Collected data
————————

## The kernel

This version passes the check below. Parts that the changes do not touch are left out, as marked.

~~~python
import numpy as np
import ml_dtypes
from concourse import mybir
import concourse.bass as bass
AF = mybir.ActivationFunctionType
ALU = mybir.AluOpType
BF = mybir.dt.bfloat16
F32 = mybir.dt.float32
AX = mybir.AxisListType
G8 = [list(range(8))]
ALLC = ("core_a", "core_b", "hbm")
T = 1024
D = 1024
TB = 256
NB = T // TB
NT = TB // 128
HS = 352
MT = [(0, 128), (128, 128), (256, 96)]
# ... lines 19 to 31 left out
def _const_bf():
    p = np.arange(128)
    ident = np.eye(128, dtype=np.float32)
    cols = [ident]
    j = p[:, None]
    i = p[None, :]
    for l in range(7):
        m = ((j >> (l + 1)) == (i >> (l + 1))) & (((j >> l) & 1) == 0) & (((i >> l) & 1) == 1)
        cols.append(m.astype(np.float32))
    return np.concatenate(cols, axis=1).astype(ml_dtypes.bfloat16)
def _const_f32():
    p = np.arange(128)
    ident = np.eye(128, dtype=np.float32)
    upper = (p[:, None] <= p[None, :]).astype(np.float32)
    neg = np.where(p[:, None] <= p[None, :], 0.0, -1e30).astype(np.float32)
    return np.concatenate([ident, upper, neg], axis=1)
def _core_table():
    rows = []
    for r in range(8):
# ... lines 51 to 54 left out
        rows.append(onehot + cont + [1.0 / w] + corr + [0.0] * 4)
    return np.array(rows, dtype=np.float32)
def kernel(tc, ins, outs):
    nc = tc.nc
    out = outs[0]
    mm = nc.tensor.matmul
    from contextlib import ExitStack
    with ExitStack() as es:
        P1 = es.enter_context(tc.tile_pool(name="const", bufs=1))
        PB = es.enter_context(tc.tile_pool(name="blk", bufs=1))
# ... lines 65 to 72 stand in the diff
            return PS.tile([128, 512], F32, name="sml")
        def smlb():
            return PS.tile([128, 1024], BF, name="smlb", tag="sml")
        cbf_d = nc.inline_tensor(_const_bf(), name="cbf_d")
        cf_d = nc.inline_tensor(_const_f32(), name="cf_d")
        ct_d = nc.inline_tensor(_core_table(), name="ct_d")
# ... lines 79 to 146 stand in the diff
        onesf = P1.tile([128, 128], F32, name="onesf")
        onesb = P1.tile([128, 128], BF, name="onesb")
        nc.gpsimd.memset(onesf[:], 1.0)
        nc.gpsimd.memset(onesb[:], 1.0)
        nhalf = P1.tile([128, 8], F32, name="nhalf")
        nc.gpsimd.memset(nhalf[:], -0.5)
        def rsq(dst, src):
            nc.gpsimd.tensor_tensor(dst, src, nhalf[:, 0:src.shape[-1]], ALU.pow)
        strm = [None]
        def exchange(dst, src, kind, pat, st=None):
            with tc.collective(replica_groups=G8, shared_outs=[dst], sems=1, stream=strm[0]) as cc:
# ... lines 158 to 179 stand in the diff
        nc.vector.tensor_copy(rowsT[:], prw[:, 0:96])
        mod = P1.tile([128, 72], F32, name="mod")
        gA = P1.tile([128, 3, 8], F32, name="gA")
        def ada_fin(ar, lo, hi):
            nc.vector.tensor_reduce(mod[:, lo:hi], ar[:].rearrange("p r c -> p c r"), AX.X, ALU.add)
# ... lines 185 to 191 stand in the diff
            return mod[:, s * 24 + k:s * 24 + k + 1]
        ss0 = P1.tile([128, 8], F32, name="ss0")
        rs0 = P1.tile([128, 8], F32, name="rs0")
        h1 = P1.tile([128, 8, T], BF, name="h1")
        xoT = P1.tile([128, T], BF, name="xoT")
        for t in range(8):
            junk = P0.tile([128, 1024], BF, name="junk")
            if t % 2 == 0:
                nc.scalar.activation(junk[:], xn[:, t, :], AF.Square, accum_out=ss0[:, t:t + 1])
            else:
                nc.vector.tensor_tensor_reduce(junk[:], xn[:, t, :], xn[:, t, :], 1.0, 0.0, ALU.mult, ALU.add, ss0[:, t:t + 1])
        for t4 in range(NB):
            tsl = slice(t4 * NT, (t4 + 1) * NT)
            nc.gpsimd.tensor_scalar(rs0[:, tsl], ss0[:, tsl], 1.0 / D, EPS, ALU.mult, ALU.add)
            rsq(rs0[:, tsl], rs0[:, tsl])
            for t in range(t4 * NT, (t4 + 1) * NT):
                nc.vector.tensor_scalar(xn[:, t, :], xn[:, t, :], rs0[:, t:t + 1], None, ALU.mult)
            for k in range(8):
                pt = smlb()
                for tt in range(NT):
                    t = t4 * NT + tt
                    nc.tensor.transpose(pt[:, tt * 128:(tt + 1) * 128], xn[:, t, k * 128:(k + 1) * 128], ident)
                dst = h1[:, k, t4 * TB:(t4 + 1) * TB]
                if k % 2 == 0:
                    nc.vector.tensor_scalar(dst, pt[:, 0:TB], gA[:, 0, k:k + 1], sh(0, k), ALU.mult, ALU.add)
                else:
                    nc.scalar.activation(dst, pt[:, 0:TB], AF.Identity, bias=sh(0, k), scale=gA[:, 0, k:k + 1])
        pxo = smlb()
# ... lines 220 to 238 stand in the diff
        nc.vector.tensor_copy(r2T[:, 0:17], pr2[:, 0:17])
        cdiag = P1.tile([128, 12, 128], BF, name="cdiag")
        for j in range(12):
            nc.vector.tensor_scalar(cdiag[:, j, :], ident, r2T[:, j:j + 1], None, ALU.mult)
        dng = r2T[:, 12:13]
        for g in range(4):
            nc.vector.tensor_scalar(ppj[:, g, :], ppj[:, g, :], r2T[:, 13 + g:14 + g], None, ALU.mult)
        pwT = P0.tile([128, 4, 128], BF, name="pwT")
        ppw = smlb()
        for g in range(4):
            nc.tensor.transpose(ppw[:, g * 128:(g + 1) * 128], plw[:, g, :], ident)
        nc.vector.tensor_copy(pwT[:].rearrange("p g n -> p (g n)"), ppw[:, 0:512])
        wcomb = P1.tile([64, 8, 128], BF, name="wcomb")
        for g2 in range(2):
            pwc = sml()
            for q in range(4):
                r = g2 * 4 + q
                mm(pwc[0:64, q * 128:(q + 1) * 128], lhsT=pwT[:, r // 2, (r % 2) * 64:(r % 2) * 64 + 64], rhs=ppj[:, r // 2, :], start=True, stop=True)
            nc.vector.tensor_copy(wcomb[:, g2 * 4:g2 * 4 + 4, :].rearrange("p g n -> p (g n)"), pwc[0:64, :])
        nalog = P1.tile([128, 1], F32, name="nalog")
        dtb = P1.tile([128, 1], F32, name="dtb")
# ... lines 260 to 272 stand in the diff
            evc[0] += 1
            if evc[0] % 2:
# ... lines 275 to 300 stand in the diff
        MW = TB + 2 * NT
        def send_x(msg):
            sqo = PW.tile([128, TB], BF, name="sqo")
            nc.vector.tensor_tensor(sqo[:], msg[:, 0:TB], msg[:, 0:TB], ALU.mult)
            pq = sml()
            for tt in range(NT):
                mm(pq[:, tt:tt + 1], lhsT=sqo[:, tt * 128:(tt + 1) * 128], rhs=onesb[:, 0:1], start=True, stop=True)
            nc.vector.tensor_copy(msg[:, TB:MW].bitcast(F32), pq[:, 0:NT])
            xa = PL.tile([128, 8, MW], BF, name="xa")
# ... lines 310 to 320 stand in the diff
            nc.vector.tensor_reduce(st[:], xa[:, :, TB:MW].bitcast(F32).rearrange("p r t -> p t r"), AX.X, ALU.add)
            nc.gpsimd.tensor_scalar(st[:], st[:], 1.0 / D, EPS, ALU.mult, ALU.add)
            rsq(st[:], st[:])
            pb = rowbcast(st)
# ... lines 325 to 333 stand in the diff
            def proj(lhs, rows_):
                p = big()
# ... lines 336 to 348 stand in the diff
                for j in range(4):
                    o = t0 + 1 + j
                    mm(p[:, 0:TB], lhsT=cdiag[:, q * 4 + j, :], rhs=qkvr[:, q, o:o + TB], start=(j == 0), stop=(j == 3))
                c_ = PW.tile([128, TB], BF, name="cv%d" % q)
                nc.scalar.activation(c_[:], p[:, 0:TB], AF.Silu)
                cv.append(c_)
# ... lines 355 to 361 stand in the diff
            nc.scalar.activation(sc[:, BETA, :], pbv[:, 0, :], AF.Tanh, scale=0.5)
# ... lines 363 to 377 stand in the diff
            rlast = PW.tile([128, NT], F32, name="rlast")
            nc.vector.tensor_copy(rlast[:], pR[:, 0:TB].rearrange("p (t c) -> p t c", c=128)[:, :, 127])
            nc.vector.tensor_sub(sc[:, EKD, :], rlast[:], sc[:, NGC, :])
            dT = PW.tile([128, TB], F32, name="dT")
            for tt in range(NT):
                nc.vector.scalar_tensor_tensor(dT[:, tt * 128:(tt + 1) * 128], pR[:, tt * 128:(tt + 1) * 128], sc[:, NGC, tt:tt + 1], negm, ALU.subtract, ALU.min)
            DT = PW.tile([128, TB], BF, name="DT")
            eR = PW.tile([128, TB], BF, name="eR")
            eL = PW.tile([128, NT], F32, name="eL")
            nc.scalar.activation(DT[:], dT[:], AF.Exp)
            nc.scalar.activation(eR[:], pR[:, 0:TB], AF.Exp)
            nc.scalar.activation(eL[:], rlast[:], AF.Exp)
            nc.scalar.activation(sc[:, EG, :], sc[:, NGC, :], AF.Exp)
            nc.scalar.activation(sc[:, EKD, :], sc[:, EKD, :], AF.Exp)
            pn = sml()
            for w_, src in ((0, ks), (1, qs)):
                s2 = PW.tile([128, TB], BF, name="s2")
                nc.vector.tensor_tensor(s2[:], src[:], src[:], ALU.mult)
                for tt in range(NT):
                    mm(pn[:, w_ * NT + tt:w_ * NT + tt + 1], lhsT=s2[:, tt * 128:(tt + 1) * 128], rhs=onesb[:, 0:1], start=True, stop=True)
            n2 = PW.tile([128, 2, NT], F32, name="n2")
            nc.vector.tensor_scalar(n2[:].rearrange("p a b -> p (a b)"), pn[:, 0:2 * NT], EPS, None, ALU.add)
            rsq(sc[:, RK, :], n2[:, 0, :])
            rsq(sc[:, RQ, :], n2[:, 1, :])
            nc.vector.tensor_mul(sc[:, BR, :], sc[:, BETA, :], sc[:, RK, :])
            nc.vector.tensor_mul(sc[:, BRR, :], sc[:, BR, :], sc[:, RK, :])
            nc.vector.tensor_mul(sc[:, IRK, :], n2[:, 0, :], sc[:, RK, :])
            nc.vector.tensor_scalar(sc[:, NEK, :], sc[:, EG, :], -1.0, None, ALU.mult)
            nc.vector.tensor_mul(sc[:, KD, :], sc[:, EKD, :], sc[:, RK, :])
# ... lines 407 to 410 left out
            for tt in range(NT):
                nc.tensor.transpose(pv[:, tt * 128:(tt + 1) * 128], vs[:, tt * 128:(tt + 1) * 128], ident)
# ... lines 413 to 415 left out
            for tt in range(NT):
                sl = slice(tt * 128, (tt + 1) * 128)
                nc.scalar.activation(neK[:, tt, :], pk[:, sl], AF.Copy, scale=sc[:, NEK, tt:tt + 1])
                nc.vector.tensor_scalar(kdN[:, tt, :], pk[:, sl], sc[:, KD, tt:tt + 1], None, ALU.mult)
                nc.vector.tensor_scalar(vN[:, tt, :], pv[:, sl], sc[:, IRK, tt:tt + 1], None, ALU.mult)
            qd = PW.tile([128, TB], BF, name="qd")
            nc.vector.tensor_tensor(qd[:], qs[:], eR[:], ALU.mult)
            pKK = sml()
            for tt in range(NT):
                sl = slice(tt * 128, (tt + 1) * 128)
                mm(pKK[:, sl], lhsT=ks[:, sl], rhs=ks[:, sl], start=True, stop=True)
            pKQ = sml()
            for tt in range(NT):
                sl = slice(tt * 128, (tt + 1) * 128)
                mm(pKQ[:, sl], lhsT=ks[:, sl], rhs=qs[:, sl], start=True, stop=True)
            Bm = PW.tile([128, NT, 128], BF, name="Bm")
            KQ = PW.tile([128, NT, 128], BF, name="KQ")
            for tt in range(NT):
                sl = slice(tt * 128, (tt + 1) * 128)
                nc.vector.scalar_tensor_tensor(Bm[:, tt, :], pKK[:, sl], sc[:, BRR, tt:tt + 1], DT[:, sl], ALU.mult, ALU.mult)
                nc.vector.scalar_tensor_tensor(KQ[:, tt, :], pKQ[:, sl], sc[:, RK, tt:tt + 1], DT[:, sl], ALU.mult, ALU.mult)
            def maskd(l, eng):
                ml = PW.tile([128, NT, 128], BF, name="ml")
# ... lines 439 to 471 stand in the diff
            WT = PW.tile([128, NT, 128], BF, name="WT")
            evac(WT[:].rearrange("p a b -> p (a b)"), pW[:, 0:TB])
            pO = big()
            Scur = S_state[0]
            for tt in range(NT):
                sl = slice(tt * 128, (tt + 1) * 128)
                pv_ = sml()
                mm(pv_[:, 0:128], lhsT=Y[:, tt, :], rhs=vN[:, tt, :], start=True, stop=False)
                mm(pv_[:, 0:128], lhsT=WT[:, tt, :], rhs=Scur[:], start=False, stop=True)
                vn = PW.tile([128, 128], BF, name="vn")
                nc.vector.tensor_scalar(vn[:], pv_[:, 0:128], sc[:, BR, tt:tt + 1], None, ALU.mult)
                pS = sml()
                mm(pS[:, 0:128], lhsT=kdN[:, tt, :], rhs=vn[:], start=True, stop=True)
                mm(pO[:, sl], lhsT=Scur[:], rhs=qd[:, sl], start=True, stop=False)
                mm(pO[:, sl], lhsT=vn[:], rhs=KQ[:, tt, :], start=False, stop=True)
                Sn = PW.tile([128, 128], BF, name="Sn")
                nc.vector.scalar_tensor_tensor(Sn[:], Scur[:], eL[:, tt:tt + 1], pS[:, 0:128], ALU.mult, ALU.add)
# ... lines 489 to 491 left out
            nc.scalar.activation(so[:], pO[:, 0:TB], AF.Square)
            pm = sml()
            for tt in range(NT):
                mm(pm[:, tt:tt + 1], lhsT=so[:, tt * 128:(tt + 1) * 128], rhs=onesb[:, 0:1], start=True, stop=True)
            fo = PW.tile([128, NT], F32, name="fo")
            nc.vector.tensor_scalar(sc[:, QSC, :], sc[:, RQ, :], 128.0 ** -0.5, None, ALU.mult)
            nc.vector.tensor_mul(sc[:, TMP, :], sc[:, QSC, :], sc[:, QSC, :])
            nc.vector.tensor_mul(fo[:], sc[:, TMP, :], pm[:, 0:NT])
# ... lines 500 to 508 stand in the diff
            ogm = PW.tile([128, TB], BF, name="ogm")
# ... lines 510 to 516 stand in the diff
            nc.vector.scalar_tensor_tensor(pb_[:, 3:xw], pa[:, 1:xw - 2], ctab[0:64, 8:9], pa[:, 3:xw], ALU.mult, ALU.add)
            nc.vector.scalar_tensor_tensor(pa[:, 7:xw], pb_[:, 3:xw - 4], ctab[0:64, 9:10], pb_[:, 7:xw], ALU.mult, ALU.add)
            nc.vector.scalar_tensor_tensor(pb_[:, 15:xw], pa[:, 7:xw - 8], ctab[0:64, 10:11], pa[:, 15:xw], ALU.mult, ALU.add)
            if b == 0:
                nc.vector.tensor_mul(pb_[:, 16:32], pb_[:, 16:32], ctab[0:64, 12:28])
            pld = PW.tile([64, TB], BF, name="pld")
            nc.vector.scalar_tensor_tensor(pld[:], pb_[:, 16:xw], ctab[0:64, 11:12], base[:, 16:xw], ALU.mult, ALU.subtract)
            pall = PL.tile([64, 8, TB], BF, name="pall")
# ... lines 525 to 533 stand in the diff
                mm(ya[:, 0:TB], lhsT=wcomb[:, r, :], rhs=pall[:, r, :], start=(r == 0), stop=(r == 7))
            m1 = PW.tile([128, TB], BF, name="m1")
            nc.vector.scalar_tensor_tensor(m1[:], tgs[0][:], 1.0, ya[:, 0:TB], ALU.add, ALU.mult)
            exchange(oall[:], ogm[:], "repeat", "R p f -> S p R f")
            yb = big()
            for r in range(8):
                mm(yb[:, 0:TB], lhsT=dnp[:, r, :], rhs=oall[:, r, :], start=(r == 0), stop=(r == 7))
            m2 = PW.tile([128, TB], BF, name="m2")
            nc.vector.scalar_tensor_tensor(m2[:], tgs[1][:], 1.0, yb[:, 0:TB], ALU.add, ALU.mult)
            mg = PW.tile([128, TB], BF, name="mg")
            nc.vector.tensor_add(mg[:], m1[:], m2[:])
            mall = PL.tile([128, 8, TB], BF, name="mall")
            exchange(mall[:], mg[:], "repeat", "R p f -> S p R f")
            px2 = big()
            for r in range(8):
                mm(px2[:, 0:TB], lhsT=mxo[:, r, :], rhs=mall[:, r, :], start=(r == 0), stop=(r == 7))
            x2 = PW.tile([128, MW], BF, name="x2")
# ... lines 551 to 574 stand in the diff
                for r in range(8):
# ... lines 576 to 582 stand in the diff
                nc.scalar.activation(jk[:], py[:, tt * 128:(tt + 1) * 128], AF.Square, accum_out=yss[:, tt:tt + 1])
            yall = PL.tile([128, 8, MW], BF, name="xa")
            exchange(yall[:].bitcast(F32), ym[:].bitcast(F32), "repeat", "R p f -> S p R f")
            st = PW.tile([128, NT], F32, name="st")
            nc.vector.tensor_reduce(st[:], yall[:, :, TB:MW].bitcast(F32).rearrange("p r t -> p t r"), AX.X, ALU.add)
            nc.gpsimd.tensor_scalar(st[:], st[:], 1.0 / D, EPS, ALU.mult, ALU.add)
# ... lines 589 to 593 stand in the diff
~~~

————————

• TASK PROMPT
Check each line of the data above for the word "rlast" and copy the ones where it is found.

• OUTPUT OF THE TASK
            rlast = PW.tile([128, NT], F32, name="rlast")
            nc.vector.tensor_copy(rlast[:], pR[:, 0:TB].rearrange("p (t c) -> p t c", c=128)[:, :, 127])
            nc.vector.tensor_sub(sc[:, EKD, :], rlast[:], sc[:, NGC, :])
            nc.scalar.activation(eL[:], rlast[:], AF.Exp)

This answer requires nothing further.